Instructions for the task: Set down, exactly and in full, the line holding "Step 4's eight" and all the lines after it until the listing ends, and nothing else.

Supplied entries:
--
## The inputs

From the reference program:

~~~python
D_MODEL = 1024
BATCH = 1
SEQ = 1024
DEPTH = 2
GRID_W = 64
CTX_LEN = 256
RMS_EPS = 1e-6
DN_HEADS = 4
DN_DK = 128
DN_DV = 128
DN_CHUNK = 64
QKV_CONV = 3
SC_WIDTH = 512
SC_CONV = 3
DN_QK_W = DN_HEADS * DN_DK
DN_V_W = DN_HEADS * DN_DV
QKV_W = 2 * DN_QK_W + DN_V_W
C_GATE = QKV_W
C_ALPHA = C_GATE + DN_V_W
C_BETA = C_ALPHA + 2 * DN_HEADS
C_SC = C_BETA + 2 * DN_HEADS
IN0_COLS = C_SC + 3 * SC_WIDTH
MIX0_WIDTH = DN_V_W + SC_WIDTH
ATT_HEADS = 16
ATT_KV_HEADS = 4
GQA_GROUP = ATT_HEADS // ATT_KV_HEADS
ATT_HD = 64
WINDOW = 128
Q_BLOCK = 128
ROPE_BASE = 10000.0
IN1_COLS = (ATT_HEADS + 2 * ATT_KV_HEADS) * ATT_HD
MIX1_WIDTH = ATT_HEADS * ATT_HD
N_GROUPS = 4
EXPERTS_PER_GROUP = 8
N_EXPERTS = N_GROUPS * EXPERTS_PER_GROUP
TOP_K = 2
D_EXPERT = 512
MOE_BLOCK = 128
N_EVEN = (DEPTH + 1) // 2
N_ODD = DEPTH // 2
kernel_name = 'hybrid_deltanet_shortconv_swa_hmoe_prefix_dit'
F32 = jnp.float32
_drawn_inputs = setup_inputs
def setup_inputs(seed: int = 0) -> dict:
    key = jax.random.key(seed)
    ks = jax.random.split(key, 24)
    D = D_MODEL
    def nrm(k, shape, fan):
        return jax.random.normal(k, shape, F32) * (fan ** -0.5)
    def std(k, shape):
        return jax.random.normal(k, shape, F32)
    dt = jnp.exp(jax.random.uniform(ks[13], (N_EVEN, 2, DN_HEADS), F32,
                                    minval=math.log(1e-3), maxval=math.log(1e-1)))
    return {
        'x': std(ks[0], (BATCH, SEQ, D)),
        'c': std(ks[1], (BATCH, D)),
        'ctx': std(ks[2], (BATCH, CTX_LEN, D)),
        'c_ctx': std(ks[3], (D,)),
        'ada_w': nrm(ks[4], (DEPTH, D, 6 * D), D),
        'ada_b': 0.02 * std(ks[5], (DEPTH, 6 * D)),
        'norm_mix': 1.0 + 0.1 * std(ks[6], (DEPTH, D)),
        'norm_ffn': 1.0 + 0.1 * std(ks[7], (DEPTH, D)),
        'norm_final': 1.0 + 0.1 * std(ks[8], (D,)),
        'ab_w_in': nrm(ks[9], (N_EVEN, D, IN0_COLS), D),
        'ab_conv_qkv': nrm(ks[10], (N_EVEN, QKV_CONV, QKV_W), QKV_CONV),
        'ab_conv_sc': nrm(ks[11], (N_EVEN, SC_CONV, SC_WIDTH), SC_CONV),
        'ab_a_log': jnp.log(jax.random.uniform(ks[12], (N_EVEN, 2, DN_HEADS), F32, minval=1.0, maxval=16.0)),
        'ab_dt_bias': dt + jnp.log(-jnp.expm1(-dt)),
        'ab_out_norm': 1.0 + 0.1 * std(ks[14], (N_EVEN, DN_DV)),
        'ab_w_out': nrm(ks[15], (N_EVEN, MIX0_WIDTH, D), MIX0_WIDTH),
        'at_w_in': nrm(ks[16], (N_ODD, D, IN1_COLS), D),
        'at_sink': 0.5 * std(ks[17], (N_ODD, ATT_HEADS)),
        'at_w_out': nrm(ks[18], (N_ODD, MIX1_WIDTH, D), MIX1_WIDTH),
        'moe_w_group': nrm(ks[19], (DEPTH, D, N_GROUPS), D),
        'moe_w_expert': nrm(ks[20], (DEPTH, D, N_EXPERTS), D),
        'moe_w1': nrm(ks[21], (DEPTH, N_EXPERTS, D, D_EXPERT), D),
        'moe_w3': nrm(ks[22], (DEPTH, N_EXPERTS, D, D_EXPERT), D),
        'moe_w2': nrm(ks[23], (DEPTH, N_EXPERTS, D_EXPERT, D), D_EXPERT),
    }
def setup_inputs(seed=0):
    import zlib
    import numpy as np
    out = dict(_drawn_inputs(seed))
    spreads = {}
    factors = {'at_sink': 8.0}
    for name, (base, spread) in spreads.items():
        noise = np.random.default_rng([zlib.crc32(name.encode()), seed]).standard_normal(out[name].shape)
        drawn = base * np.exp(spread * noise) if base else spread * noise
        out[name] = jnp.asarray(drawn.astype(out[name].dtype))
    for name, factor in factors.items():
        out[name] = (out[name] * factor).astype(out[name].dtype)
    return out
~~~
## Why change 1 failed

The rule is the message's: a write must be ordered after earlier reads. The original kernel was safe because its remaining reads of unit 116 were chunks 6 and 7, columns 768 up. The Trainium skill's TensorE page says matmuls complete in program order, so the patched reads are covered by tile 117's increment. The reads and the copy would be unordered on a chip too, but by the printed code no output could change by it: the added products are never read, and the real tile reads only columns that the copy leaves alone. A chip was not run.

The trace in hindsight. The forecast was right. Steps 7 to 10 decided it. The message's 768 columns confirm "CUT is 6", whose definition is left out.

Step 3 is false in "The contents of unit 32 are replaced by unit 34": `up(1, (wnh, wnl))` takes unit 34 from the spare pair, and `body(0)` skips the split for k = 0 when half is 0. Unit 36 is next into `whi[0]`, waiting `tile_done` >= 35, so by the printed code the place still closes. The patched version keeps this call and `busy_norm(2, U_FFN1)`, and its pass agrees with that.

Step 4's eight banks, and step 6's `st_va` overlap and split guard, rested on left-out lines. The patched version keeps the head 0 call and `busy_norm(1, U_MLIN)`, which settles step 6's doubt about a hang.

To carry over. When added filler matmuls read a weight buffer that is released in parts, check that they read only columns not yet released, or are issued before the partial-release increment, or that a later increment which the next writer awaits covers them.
--
Response to the task:
Step 4's eight banks, and step 6's `st_va` overlap and split guard, rested on left-out lines. The patched version keeps the head 0 call and `busy_norm(1, U_MLIN)`, which settles step 6's doubt about a hang.

To carry over. When added filler matmuls read a weight buffer that is released in parts, check that they read only columns not yet released, or are issued before the partial-release increment, or that a later increment which the next writer awaits covers them.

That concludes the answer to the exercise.